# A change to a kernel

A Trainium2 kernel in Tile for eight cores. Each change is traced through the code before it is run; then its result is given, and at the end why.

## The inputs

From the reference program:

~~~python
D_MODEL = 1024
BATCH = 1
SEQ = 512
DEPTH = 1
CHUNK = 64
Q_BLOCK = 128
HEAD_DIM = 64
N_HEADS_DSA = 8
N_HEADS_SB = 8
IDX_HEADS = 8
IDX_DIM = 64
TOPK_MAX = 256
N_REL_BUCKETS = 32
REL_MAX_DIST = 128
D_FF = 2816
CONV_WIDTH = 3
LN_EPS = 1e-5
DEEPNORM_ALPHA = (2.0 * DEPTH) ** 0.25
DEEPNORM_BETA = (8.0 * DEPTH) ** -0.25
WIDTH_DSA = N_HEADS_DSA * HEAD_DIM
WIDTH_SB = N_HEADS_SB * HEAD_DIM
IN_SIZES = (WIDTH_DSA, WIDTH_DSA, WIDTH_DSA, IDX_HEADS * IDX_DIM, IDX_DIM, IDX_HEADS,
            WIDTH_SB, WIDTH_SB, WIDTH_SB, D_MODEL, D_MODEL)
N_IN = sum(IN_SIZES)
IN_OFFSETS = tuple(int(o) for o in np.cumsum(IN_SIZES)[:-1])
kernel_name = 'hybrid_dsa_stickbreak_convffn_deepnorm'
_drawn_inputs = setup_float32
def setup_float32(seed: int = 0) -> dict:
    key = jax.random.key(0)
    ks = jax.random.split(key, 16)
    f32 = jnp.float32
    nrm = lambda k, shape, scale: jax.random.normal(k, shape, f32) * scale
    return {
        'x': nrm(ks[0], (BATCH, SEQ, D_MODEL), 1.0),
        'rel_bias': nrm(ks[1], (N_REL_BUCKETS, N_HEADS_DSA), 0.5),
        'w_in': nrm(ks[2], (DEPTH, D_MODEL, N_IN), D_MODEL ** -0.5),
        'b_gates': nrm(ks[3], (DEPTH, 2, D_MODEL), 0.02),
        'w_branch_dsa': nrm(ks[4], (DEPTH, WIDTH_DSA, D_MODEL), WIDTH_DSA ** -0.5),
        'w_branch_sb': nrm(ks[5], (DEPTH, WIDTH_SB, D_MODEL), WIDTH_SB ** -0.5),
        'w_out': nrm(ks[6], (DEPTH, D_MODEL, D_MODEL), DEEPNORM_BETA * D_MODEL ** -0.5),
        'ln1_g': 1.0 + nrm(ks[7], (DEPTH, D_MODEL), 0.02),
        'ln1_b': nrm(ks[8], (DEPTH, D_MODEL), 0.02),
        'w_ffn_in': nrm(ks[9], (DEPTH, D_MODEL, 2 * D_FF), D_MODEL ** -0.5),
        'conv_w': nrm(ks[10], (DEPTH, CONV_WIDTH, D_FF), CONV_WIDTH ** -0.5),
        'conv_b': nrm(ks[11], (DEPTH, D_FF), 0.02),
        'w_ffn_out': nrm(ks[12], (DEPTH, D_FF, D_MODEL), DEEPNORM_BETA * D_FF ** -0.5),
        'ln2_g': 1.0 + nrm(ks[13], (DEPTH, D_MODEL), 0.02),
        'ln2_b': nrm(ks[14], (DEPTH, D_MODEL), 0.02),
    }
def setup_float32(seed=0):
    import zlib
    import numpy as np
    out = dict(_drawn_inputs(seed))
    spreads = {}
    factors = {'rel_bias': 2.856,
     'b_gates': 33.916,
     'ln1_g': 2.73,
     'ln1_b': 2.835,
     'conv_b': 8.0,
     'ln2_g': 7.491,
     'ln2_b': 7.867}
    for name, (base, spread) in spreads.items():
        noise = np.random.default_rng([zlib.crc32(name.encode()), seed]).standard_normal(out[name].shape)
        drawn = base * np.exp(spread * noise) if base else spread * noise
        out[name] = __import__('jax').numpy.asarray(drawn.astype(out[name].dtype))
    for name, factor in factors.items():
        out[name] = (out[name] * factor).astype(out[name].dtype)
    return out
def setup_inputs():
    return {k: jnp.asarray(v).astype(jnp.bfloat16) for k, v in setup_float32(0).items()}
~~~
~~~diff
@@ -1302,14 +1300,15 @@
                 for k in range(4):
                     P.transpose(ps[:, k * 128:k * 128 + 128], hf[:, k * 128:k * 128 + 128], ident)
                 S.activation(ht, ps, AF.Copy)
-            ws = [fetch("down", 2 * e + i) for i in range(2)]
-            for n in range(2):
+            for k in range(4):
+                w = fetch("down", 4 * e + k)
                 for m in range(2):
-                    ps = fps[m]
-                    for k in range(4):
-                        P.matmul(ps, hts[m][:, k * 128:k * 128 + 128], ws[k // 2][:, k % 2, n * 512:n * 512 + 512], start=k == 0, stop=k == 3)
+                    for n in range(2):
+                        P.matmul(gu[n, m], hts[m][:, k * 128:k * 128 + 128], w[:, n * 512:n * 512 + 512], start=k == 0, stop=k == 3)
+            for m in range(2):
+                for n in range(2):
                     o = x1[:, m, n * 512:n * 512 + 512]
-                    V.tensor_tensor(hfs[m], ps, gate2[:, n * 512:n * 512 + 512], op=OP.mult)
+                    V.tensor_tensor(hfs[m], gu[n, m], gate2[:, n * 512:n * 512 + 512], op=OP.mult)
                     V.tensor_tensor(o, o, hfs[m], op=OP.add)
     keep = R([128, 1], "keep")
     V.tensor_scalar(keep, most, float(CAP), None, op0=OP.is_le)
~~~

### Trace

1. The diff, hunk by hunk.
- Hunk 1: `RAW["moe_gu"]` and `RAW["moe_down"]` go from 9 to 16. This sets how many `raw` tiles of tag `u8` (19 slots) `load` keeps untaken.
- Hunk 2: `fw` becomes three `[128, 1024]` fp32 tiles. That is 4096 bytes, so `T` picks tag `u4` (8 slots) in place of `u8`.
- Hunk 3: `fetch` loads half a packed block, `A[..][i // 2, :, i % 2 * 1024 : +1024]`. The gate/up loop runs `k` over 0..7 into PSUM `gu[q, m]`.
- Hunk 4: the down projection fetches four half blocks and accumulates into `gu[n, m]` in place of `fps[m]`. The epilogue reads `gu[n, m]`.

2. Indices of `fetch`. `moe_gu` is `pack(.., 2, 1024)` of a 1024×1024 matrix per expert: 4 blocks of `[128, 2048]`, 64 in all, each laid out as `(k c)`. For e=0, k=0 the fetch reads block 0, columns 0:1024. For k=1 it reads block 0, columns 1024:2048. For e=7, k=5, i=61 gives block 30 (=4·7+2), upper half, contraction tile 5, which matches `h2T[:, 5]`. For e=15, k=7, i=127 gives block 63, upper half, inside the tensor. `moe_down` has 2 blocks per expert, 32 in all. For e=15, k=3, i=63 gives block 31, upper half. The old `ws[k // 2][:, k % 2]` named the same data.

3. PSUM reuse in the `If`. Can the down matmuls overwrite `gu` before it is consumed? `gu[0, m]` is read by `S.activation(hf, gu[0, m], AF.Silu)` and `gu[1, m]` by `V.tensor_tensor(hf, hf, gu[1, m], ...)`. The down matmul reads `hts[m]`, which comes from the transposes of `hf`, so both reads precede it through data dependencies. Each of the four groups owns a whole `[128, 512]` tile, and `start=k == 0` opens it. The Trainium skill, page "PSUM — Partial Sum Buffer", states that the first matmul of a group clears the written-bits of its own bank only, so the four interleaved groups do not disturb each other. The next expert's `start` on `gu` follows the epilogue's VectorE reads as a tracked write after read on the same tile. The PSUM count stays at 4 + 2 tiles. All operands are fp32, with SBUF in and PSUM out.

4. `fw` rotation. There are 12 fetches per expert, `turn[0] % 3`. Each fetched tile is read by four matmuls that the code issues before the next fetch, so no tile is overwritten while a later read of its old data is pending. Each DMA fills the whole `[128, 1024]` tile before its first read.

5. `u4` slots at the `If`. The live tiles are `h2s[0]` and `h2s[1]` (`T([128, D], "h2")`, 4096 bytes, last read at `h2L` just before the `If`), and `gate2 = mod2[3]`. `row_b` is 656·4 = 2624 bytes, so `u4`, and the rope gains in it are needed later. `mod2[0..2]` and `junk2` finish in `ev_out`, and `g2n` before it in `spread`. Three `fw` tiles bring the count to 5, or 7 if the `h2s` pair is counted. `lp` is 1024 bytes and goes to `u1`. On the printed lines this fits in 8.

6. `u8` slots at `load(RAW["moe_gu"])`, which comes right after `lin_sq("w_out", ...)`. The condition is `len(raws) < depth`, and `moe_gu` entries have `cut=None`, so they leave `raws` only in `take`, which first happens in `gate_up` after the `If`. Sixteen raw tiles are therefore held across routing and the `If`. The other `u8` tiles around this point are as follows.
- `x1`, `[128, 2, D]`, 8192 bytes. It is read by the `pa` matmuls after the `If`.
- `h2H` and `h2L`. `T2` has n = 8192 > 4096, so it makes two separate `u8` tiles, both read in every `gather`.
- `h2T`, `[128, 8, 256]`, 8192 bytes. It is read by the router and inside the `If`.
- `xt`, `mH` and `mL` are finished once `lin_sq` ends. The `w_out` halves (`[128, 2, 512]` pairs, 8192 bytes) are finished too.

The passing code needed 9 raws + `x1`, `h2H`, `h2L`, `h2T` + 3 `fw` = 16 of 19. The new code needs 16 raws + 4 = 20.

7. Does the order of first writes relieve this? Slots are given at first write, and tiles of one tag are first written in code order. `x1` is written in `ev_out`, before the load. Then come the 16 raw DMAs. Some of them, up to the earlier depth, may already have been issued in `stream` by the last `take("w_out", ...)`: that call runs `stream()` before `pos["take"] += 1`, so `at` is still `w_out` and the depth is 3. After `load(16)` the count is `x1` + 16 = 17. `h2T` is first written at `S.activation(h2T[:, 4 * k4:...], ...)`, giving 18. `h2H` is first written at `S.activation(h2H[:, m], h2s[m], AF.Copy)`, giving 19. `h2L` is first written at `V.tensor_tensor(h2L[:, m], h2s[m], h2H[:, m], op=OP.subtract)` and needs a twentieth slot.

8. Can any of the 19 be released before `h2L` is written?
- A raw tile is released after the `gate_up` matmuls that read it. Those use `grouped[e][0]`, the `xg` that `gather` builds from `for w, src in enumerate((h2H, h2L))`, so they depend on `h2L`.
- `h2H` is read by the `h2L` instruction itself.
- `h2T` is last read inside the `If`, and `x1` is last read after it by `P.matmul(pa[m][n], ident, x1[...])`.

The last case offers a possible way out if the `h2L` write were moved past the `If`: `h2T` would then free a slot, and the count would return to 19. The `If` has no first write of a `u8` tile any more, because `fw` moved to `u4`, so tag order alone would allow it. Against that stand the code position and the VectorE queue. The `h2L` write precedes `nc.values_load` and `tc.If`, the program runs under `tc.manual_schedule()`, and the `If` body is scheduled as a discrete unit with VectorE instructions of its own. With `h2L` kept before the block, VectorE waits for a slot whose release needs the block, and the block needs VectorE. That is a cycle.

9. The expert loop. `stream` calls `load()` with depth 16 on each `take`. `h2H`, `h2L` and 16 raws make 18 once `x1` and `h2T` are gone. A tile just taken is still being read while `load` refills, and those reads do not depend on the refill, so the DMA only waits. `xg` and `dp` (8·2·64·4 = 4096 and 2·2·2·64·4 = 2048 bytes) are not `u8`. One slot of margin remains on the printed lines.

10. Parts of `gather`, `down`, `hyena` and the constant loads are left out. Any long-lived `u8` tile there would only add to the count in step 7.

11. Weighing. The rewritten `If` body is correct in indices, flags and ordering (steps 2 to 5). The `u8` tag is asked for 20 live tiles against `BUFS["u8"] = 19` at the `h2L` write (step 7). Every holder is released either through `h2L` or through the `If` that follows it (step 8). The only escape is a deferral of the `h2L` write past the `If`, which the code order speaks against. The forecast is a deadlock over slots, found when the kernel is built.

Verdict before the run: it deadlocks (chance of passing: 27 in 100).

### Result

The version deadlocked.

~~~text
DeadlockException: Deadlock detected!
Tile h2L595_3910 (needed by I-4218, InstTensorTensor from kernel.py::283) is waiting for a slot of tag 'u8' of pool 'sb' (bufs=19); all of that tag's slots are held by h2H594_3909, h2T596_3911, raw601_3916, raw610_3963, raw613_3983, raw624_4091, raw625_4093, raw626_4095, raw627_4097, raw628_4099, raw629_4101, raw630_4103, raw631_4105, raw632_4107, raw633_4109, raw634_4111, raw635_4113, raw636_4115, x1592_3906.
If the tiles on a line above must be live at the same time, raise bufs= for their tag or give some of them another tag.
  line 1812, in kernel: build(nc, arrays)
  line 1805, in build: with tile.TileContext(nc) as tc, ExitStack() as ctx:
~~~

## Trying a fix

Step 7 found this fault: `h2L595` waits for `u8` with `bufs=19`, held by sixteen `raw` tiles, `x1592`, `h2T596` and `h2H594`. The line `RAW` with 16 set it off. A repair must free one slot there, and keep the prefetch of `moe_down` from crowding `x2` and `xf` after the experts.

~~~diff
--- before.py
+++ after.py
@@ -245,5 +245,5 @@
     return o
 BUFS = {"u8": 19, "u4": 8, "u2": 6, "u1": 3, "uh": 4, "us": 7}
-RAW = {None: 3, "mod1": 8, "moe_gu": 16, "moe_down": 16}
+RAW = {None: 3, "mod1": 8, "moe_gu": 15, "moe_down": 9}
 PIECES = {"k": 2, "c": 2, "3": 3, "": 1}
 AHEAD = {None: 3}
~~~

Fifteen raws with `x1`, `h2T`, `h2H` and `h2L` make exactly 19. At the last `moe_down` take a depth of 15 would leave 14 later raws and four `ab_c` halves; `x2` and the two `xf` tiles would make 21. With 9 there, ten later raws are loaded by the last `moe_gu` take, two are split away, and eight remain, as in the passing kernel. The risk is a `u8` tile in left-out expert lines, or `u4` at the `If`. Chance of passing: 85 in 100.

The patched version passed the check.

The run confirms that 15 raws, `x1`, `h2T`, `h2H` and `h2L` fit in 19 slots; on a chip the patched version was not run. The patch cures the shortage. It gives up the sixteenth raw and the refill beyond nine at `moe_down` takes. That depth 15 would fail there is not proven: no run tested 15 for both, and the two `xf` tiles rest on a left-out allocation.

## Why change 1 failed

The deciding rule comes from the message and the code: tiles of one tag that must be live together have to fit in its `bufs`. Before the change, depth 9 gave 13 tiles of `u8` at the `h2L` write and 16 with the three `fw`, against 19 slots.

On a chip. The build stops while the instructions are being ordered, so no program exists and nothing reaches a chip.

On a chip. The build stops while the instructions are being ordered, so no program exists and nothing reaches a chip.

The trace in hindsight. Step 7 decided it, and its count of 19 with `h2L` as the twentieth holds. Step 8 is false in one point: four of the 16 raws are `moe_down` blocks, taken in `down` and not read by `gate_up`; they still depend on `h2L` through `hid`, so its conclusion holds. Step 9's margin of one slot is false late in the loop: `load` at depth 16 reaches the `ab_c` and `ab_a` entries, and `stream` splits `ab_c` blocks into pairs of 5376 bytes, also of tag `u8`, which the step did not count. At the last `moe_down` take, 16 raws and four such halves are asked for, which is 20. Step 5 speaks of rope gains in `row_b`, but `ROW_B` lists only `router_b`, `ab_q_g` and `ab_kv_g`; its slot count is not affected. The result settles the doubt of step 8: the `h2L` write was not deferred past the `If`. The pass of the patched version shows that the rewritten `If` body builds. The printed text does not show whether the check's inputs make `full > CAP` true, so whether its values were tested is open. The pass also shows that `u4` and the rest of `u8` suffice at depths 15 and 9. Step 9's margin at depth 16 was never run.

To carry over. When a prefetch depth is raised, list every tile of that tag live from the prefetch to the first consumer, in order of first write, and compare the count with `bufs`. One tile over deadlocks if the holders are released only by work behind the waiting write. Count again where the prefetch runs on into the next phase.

REQUIRED WORK: Of the entries listed above, reproduce only the lines starting at the line containing "1. The diff, hunk by hunk." and ending at the line containing "- Hunk 4: the". Include both, exactly as they stand.

RESULT OF THIS TASK:
1. The diff, hunk by hunk.
- Hunk 1: `RAW["moe_gu"]` and `RAW["moe_down"]` go from 9 to 16. This sets how many `raw` tiles of tag `u8` (19 slots) `load` keeps untaken.
- Hunk 2: `fw` becomes three `[128, 1024]` fp32 tiles. That is 4096 bytes, so `T` picks tag `u4` (8 slots) in place of `u8`.
- Hunk 3: `fetch` loads half a packed block, `A[..][i // 2, :, i % 2 * 1024 : +1024]`. The gate/up loop runs `k` over 0..7 into PSUM `gu[q, m]`.
- Hunk 4: the down projection fetches four half blocks and accumulates into `gu[n, m]` in place of `fps[m]`. The epilogue reads `gu[n, m]`.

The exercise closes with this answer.